:: GIVEN DATA ::
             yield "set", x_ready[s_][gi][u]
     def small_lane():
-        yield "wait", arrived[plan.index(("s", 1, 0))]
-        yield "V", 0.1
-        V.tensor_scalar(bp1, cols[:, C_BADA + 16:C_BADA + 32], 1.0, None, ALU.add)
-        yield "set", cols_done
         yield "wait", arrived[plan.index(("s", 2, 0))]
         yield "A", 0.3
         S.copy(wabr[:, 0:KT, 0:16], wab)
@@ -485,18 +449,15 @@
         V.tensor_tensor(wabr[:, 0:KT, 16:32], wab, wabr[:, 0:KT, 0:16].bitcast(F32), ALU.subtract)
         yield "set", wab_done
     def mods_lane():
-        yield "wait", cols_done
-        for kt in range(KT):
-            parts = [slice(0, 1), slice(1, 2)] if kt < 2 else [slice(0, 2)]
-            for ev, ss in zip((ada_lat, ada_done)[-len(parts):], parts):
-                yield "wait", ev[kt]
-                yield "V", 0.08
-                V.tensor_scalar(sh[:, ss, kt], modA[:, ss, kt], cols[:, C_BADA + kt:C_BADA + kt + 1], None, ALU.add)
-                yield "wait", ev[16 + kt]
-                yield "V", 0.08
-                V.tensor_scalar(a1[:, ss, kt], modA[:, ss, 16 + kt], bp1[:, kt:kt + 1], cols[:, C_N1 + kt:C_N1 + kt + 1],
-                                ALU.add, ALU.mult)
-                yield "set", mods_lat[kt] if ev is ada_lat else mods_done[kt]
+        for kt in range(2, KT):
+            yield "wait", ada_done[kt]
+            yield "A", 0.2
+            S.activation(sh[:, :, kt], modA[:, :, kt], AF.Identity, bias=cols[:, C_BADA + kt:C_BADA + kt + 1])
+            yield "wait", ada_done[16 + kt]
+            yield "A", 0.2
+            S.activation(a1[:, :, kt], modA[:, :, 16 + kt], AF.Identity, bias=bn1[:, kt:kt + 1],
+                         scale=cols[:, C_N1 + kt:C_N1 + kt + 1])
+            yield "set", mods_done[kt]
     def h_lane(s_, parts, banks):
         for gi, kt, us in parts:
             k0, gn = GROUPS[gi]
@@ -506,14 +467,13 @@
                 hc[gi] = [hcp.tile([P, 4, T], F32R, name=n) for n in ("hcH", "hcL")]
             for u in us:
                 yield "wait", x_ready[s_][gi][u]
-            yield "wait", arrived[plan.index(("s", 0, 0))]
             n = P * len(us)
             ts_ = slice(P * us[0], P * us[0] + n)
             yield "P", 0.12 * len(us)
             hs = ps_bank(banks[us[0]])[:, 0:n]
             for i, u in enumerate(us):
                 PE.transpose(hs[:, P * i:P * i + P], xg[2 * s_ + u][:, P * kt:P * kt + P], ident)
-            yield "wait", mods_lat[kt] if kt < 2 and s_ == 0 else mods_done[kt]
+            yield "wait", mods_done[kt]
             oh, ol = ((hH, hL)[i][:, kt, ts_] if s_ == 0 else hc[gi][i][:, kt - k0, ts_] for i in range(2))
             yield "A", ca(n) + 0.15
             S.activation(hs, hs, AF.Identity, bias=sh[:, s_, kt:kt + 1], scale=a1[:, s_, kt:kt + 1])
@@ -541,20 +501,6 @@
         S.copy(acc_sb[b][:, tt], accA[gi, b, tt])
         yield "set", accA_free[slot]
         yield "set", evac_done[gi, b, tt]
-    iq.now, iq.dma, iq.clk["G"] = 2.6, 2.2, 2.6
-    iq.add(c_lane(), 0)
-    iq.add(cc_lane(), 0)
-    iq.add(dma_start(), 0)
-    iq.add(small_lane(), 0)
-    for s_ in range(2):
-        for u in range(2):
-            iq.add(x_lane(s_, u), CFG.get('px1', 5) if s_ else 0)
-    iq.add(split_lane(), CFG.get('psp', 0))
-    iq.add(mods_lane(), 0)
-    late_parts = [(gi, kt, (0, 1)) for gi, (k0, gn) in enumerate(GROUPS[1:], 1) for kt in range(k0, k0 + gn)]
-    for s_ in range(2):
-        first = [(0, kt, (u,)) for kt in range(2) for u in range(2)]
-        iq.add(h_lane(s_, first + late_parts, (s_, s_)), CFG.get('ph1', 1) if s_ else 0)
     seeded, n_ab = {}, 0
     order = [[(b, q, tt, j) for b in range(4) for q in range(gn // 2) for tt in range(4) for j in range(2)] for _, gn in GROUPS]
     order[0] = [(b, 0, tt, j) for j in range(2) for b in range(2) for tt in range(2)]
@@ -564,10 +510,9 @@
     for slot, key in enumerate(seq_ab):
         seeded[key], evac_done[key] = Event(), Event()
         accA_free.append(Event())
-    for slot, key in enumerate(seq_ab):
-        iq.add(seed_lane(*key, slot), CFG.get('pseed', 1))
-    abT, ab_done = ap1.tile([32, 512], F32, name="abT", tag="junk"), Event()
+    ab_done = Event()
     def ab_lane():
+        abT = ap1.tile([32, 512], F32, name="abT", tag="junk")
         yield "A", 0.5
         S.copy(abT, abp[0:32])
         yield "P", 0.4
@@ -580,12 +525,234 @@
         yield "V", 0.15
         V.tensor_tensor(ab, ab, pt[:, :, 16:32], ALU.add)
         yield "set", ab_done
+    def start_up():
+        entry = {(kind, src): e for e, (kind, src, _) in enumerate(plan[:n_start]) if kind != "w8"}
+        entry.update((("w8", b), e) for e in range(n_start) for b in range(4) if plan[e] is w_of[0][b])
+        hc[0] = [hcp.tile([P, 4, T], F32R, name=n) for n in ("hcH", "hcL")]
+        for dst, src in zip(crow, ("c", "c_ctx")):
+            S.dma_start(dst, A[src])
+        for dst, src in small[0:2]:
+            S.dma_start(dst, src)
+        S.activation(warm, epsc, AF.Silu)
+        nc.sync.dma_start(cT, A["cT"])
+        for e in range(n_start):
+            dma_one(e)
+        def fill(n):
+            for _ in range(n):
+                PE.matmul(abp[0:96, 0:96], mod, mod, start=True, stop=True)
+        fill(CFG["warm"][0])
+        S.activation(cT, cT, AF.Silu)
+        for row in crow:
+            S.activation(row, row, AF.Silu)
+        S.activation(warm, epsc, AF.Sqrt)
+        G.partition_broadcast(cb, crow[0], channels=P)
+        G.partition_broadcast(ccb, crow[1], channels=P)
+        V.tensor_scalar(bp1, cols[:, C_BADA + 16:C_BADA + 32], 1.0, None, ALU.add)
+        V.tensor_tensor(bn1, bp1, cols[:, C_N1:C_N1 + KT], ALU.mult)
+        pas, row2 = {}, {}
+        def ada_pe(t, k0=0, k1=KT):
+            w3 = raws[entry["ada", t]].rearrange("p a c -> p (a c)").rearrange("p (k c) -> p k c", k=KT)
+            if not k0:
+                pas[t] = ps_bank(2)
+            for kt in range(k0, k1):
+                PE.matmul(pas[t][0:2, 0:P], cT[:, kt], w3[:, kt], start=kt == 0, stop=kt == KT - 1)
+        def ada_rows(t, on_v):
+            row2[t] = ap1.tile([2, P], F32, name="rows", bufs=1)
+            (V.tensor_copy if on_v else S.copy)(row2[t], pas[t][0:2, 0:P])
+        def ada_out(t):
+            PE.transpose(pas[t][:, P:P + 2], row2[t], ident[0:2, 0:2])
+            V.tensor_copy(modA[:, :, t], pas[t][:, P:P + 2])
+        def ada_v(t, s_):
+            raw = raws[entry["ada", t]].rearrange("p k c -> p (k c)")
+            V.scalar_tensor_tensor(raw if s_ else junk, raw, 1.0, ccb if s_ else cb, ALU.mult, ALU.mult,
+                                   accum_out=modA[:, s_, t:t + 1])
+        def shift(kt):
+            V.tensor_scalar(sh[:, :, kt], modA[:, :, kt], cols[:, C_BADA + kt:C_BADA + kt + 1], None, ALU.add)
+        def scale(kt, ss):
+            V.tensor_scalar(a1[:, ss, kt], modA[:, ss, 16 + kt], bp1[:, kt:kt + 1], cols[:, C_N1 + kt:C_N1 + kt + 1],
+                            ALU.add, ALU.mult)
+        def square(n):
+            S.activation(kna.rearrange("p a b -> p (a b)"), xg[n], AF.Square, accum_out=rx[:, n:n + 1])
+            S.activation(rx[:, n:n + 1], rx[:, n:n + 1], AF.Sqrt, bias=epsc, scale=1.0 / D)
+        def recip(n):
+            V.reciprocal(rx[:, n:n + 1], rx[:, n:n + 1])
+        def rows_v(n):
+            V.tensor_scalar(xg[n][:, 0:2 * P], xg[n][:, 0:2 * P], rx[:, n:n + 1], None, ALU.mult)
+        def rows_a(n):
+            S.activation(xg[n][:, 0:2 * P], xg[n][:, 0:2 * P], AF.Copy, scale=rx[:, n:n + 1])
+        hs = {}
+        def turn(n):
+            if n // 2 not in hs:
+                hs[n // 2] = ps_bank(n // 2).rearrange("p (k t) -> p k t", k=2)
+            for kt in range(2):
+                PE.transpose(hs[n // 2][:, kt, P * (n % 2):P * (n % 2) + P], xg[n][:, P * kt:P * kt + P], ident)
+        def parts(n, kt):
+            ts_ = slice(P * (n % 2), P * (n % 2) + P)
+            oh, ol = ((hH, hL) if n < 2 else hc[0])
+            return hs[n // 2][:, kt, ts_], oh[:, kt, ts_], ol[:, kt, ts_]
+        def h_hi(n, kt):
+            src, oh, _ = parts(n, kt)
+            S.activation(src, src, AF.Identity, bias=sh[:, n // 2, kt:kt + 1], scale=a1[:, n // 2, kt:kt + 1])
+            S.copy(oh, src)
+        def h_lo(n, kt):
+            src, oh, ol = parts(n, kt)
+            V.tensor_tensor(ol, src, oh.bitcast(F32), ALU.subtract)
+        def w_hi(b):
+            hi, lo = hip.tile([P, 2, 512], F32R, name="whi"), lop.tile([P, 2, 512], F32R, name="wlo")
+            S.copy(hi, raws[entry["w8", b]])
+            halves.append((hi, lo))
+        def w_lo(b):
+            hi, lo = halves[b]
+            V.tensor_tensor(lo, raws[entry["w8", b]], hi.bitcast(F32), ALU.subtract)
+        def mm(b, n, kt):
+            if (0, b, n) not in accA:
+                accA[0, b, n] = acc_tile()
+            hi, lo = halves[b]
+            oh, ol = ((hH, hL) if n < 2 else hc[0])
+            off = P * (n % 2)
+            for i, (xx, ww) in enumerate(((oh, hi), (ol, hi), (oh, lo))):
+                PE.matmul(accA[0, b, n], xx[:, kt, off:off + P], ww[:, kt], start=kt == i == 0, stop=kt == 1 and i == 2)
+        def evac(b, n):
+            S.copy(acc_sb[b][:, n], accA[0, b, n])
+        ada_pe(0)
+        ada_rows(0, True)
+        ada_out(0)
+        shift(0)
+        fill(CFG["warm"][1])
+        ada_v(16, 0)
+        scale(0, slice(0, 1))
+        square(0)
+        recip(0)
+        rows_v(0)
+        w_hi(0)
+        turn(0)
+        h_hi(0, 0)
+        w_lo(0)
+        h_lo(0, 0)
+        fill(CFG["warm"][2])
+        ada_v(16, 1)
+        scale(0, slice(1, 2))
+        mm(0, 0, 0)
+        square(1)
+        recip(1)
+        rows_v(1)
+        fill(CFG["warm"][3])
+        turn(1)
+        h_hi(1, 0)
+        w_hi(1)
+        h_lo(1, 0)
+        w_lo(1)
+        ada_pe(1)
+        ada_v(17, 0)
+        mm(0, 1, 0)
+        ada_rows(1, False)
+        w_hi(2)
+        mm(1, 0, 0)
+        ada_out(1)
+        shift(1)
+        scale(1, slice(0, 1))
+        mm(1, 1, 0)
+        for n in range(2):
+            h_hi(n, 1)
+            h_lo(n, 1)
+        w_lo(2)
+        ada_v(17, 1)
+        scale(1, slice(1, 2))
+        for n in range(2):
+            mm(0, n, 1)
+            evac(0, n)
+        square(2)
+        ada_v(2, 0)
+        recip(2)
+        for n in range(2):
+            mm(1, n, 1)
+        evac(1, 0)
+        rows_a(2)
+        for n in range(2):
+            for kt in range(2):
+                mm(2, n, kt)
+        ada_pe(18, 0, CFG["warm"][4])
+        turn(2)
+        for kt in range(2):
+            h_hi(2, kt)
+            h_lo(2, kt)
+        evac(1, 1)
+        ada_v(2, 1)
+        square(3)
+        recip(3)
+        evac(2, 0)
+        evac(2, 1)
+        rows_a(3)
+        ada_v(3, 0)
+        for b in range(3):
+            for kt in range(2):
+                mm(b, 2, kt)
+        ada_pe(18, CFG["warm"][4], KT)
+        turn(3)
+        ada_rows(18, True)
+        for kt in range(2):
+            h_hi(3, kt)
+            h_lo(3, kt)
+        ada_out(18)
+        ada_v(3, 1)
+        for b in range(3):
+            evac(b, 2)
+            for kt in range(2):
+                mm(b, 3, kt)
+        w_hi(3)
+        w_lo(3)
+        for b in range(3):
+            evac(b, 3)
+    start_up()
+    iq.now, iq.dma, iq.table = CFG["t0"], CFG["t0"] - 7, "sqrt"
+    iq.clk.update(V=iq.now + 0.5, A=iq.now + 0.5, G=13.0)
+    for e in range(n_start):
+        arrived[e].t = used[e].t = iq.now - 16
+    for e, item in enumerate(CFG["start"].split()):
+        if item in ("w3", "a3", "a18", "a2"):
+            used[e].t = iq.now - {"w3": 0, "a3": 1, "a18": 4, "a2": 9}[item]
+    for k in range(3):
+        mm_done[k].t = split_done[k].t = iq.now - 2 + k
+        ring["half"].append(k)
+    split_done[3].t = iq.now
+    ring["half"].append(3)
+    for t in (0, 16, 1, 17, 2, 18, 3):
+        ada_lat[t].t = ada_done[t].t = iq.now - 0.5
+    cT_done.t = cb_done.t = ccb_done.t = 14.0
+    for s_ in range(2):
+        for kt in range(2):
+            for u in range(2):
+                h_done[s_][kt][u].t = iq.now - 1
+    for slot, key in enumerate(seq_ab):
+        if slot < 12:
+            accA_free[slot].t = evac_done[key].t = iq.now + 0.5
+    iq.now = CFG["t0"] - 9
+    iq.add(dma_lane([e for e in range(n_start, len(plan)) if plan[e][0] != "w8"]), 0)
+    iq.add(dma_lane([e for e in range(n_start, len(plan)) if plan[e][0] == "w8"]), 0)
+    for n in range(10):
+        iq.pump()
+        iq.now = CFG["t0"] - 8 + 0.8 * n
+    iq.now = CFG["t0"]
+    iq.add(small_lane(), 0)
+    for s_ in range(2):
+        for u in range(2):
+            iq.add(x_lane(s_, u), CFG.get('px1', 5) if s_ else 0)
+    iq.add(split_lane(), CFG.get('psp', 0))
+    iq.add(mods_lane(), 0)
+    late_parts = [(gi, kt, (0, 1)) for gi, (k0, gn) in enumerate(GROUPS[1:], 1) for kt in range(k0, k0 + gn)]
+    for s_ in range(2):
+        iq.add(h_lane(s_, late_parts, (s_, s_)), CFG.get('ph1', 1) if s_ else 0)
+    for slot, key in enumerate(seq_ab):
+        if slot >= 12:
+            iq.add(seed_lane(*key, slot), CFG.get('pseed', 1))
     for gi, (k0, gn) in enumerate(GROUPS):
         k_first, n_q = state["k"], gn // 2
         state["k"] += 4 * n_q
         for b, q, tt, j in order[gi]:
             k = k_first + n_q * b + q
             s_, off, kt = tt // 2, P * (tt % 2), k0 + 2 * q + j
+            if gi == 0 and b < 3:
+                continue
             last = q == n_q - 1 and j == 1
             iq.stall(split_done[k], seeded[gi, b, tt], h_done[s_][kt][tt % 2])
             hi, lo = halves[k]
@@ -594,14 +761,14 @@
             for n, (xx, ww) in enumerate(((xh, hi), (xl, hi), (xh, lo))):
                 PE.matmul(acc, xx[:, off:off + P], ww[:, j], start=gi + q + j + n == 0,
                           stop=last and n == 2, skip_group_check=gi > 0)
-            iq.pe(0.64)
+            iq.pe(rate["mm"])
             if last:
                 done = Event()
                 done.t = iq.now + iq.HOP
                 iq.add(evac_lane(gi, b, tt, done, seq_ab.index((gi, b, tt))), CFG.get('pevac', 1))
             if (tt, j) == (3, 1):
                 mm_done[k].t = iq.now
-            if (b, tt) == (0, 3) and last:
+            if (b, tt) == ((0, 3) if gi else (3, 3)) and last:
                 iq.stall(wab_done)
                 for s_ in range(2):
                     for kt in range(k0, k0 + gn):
:::
### ACTION ITEM
Please go through the entries and show every line with the word "stall".

### RESULT
             iq.stall(split_done[k], seeded[gi, b, tt], h_done[s_][kt][tt % 2])
                 iq.stall(wab_done)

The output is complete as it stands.